------ Material to process ------

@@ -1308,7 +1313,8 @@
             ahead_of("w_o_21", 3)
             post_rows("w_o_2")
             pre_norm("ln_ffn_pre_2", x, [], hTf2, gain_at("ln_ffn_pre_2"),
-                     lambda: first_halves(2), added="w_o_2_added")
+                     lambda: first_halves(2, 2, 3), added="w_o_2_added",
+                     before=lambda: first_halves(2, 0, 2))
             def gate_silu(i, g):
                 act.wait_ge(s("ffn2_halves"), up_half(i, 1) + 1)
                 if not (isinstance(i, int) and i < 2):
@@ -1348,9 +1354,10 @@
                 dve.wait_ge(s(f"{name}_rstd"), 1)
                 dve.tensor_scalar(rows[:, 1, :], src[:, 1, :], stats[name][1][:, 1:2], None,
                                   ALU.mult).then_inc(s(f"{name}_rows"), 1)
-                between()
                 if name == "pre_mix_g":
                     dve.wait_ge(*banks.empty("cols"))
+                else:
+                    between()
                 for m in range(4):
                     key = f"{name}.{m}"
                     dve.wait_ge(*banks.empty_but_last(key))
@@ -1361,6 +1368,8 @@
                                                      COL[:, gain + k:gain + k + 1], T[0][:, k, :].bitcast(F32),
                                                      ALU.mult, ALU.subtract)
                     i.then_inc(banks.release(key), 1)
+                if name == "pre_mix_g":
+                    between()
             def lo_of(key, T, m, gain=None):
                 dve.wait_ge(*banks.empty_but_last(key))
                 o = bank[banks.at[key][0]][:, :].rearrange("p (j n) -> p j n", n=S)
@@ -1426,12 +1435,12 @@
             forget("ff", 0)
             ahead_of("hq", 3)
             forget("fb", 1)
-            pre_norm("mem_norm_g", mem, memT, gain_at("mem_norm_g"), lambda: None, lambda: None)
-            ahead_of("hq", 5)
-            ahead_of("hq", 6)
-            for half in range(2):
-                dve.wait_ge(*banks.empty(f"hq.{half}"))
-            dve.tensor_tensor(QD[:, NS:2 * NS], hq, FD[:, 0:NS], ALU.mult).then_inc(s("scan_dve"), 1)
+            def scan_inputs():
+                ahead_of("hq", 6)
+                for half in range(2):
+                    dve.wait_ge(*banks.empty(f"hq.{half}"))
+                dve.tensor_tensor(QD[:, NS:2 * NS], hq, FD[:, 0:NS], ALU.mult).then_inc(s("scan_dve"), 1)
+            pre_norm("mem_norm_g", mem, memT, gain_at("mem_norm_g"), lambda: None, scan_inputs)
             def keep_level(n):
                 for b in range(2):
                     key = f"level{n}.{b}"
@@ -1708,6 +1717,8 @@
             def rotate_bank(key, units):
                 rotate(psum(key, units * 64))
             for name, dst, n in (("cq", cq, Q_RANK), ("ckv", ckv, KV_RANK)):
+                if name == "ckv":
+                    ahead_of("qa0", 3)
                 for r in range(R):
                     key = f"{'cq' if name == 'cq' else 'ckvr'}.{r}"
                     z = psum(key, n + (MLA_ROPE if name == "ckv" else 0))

------

■ Work item ■
From the first line to the last, return the material exactly.

■ Written solution ■
@@ -1308,7 +1313,8 @@
             ahead_of("w_o_21", 3)
             post_rows("w_o_2")
             pre_norm("ln_ffn_pre_2", x, [], hTf2, gain_at("ln_ffn_pre_2"),
-                     lambda: first_halves(2), added="w_o_2_added")
+                     lambda: first_halves(2, 2, 3), added="w_o_2_added",
+                     before=lambda: first_halves(2, 0, 2))
             def gate_silu(i, g):
                 act.wait_ge(s("ffn2_halves"), up_half(i, 1) + 1)
                 if not (isinstance(i, int) and i < 2):
@@ -1348,9 +1354,10 @@
                 dve.wait_ge(s(f"{name}_rstd"), 1)
                 dve.tensor_scalar(rows[:, 1, :], src[:, 1, :], stats[name][1][:, 1:2], None,
                                   ALU.mult).then_inc(s(f"{name}_rows"), 1)
-                between()
                 if name == "pre_mix_g":
                     dve.wait_ge(*banks.empty("cols"))
+                else:
+                    between()
                 for m in range(4):
                     key = f"{name}.{m}"
                     dve.wait_ge(*banks.empty_but_last(key))
@@ -1361,6 +1368,8 @@
                                                      COL[:, gain + k:gain + k + 1], T[0][:, k, :].bitcast(F32),
                                                      ALU.mult, ALU.subtract)
                     i.then_inc(banks.release(key), 1)
+                if name == "pre_mix_g":
+                    between()
             def lo_of(key, T, m, gain=None):
                 dve.wait_ge(*banks.empty_but_last(key))
                 o = bank[banks.at[key][0]][:, :].rearrange("p (j n) -> p j n", n=S)
@@ -1426,12 +1435,12 @@
             forget("ff", 0)
             ahead_of("hq", 3)
             forget("fb", 1)
-            pre_norm("mem_norm_g", mem, memT, gain_at("mem_norm_g"), lambda: None, lambda: None)
-            ahead_of("hq", 5)
-            ahead_of("hq", 6)
-            for half in range(2):
-                dve.wait_ge(*banks.empty(f"hq.{half}"))
-            dve.tensor_tensor(QD[:, NS:2 * NS], hq, FD[:, 0:NS], ALU.mult).then_inc(s("scan_dve"), 1)
+            def scan_inputs():
+                ahead_of("hq", 6)
+                for half in range(2):
+                    dve.wait_ge(*banks.empty(f"hq.{half}"))
+                dve.tensor_tensor(QD[:, NS:2 * NS], hq, FD[:, 0:NS], ALU.mult).then_inc(s("scan_dve"), 1)
+            pre_norm("mem_norm_g", mem, memT, gain_at("mem_norm_g"), lambda: None, scan_inputs)
             def keep_level(n):
                 for b in range(2):
                     key = f"level{n}.{b}"
@@ -1708,6 +1717,8 @@
             def rotate_bank(key, units):
                 rotate(psum(key, units * 64))
             for name, dst, n in (("cq", cq, Q_RANK), ("ckv", ckv, KV_RANK)):
+                if name == "ckv":
+                    ahead_of("qa0", 3)
                 for r in range(R):
                     key = f"{'cq' if name == 'cq' else 'ckvr'}.{r}"
                     z = psum(key, n + (MLA_ROPE if name == "ckv" else 0))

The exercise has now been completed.